Records excerpted from a collection
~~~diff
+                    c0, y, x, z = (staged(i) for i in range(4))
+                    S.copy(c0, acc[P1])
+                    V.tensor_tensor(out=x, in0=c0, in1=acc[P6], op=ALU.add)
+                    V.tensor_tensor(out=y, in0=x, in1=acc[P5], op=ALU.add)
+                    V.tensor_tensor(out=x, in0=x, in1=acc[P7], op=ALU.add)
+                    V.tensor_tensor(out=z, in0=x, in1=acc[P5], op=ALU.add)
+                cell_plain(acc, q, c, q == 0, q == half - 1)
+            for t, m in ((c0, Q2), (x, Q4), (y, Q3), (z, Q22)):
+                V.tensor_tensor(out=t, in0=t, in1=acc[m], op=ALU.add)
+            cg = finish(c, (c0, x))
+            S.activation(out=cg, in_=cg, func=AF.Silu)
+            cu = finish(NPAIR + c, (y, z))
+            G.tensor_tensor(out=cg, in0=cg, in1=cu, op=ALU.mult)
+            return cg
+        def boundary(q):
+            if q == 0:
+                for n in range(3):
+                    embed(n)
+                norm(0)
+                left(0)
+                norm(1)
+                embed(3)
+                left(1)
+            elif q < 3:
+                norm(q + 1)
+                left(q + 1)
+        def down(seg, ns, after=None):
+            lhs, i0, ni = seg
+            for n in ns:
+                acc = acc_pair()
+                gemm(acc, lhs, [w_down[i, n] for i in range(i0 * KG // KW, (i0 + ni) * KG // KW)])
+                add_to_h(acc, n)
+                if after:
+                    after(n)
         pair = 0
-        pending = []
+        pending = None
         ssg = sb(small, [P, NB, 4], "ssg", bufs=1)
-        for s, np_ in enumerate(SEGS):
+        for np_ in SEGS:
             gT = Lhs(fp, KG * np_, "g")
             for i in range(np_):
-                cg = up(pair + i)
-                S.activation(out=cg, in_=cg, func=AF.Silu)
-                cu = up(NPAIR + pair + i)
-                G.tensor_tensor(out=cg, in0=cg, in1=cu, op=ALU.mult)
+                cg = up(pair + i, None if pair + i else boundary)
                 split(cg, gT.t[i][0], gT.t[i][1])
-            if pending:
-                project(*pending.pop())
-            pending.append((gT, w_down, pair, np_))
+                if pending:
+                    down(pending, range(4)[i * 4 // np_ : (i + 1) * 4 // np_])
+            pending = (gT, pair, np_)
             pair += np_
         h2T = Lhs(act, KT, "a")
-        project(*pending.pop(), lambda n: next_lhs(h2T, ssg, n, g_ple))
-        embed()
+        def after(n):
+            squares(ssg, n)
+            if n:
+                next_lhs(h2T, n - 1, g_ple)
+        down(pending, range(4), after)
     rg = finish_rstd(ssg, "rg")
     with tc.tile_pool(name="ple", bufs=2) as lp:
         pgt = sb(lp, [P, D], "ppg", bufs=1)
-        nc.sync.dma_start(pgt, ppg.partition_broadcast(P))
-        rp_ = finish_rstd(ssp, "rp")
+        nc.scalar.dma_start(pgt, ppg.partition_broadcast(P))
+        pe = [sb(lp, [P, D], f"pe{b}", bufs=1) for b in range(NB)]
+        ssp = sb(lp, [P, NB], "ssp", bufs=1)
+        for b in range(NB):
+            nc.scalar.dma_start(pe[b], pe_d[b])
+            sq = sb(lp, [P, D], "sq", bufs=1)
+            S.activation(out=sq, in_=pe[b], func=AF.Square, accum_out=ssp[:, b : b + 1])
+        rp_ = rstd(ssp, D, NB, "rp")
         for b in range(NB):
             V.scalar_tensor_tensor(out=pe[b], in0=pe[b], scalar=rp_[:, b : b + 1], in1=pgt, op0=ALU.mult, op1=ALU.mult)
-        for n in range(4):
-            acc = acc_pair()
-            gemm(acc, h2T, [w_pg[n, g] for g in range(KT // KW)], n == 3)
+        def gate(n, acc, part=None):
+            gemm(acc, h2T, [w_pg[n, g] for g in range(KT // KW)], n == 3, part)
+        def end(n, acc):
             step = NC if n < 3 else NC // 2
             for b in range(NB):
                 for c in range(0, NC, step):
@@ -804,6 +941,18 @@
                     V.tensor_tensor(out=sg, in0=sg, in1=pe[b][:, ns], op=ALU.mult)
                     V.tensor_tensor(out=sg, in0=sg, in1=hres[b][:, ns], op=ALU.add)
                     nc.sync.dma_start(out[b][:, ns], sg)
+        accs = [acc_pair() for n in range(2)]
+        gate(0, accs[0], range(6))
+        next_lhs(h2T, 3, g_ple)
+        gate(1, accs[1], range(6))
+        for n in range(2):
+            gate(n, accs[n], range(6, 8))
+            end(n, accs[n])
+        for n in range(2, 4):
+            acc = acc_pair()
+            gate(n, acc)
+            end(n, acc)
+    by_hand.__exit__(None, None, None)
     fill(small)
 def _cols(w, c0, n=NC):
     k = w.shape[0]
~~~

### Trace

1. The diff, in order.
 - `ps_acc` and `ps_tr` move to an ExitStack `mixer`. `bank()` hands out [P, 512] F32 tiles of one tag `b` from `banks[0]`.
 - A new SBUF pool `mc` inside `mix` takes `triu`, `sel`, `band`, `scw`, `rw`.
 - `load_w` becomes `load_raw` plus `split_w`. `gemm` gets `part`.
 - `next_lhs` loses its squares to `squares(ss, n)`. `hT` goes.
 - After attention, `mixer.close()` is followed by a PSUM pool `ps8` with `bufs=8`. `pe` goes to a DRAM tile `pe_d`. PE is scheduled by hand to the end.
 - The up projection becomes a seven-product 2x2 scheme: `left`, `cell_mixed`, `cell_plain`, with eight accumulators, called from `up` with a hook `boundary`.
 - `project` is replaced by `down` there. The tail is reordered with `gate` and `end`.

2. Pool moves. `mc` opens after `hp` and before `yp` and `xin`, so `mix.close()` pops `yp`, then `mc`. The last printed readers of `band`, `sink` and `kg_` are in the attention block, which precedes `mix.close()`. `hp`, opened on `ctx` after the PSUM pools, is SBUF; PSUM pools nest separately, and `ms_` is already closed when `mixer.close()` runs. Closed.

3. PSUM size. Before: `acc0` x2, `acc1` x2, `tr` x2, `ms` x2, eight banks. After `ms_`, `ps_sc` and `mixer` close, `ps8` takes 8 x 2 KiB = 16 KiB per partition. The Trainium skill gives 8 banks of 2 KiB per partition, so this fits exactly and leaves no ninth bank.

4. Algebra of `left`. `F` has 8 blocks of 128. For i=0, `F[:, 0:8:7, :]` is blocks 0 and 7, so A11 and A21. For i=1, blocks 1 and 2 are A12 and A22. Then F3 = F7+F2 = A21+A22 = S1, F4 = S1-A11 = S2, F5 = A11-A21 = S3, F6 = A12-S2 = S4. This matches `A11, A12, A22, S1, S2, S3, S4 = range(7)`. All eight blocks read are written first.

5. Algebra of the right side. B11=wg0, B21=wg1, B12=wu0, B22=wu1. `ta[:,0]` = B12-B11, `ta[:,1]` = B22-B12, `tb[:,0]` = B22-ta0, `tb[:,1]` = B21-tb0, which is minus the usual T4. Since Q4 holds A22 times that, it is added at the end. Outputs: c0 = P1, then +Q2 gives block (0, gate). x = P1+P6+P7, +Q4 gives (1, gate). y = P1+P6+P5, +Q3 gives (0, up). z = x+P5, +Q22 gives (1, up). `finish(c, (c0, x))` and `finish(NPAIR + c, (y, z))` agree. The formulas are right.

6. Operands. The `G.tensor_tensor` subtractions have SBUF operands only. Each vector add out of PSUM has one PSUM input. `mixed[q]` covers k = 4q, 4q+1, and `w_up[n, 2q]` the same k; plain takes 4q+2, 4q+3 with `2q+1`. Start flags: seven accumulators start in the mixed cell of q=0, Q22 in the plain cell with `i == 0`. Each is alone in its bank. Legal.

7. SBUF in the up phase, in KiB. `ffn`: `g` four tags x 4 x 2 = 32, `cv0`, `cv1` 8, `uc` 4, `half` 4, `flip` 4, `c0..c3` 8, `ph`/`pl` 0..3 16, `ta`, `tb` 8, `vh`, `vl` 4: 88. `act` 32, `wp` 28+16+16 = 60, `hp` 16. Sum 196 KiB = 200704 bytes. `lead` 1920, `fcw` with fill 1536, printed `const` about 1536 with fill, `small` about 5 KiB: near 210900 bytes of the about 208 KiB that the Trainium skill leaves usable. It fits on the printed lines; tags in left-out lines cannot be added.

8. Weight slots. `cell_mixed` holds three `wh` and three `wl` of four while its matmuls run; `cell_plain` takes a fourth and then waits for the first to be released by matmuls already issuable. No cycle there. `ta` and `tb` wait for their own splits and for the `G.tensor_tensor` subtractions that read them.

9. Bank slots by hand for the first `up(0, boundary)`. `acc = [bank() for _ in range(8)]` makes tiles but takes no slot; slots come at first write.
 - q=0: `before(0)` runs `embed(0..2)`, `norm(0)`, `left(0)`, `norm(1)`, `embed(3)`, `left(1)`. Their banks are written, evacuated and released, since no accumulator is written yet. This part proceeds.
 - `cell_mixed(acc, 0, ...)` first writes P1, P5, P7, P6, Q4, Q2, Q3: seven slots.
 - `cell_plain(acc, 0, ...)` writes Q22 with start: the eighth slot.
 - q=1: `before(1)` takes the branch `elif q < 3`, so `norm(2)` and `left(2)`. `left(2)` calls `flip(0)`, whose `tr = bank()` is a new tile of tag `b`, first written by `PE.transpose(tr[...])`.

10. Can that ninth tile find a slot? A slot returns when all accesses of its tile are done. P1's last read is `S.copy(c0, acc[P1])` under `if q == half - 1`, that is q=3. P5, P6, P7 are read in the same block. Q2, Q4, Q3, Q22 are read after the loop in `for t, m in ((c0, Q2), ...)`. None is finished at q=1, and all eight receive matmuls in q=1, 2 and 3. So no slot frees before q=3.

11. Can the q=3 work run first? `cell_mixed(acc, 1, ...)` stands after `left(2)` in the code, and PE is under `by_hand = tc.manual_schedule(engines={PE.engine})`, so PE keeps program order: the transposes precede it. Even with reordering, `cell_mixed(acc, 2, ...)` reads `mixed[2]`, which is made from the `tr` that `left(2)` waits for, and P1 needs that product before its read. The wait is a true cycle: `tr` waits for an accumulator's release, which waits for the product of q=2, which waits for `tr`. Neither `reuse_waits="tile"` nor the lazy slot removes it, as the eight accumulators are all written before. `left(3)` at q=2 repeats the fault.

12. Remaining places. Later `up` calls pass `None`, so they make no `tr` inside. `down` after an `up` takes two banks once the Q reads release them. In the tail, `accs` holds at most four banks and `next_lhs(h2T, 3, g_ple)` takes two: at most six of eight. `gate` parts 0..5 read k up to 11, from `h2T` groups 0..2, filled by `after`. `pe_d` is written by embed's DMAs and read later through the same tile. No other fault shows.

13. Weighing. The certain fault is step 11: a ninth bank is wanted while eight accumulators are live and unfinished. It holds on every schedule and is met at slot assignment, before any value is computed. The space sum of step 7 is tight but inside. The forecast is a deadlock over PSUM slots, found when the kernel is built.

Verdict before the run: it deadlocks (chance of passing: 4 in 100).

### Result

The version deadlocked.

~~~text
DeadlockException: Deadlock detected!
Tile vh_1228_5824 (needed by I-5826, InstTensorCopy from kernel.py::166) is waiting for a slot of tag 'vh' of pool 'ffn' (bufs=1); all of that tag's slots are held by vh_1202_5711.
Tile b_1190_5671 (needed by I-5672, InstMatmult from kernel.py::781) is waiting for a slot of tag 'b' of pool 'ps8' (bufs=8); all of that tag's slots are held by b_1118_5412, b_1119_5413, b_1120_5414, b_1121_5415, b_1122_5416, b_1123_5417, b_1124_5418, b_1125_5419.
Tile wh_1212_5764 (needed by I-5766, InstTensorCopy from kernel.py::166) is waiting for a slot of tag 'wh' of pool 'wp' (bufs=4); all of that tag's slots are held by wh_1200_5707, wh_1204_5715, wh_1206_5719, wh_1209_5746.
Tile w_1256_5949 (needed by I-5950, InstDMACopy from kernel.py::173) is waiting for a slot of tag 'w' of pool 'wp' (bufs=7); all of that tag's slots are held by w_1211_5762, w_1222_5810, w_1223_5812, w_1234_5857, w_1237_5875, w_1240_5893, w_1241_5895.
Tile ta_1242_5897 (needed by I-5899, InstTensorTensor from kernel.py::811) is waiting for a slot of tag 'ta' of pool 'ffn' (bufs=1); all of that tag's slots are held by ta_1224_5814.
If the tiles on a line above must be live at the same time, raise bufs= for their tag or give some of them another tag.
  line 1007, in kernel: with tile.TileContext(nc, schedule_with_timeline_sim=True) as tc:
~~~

...

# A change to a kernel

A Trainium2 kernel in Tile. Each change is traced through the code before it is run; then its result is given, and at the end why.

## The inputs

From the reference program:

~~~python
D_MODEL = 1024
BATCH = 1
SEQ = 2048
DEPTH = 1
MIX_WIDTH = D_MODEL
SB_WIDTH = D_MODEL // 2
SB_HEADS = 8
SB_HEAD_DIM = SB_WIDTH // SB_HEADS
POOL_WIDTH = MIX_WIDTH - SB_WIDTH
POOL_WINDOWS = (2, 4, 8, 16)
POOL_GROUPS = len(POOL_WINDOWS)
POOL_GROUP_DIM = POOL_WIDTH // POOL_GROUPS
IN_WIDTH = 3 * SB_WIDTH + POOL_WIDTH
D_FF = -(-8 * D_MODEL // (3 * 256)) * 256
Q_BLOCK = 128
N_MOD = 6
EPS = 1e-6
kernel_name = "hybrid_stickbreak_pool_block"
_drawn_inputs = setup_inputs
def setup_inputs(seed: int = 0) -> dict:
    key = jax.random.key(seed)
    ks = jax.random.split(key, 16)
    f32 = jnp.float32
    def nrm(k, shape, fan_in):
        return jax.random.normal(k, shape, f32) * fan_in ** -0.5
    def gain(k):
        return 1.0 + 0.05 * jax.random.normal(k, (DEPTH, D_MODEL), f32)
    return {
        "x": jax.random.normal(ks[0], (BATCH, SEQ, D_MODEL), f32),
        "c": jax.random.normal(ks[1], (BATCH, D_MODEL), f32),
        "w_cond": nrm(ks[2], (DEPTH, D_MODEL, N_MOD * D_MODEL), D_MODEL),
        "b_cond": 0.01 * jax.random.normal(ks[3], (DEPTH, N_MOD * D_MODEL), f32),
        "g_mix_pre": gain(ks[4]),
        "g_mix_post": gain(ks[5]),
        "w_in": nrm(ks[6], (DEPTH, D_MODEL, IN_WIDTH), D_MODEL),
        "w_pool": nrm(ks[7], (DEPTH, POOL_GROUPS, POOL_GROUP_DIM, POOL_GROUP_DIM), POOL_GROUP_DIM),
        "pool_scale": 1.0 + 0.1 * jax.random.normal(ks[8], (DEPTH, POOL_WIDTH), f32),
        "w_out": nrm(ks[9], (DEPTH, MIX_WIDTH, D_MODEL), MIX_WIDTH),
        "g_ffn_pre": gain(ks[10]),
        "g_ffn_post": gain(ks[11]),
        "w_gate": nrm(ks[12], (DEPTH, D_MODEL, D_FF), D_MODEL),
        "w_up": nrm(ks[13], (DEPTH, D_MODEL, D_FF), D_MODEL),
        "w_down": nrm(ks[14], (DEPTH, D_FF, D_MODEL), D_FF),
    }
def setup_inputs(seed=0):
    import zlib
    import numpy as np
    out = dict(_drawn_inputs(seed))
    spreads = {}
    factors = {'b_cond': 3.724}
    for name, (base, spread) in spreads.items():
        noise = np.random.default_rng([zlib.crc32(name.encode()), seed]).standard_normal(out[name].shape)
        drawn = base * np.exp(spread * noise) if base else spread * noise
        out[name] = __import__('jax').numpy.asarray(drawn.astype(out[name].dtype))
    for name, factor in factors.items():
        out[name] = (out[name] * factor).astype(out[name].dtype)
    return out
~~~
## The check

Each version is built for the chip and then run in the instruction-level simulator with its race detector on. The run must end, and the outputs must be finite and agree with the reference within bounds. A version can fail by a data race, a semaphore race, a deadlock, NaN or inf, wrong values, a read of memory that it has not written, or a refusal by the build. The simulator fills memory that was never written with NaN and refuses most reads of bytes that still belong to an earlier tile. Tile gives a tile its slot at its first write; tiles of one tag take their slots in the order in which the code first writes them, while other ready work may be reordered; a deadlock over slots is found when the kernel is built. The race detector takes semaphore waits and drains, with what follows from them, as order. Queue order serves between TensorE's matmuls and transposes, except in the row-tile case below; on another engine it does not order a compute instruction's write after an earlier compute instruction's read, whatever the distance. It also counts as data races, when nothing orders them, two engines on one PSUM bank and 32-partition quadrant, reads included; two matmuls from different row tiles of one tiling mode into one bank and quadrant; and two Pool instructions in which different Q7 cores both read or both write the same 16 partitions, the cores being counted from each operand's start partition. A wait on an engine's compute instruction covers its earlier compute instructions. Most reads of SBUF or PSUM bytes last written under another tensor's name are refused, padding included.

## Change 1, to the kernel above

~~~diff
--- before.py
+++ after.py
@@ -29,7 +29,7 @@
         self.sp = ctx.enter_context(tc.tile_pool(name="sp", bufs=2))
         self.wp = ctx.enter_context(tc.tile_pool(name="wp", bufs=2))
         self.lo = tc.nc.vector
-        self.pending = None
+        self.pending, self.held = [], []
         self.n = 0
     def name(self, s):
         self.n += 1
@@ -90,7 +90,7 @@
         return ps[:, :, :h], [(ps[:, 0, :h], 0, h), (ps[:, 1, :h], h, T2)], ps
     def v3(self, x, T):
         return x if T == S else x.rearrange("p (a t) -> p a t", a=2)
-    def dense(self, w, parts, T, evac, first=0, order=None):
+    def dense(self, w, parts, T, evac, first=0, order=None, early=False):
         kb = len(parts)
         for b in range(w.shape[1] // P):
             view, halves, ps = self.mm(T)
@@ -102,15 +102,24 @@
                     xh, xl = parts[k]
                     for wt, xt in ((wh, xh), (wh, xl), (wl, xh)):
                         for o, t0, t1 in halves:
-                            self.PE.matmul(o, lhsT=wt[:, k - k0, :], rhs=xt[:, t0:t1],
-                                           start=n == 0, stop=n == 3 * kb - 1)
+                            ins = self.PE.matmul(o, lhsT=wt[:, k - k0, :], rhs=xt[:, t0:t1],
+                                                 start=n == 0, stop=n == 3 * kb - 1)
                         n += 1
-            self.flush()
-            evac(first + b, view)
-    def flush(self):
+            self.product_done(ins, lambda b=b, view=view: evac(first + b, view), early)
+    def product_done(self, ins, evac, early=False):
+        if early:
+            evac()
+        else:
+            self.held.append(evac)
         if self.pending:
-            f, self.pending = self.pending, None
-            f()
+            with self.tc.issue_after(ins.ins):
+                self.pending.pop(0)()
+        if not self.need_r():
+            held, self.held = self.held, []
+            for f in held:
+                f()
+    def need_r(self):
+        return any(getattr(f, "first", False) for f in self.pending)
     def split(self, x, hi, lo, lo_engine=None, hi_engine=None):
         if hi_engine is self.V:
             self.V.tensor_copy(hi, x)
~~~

**Directions:**
Among the records above, find each line holding the string "becomes" and pull it out.

**Answer box:**
 - `load_w` becomes `load_raw` plus `split_w`. `gemm` gets `part`.
 - The up projection becomes a seven-product 2x2 scheme: `left`, `cell_mixed`, `cell_plain`, with eight accumulators, called from `up` with a hook `boundary`.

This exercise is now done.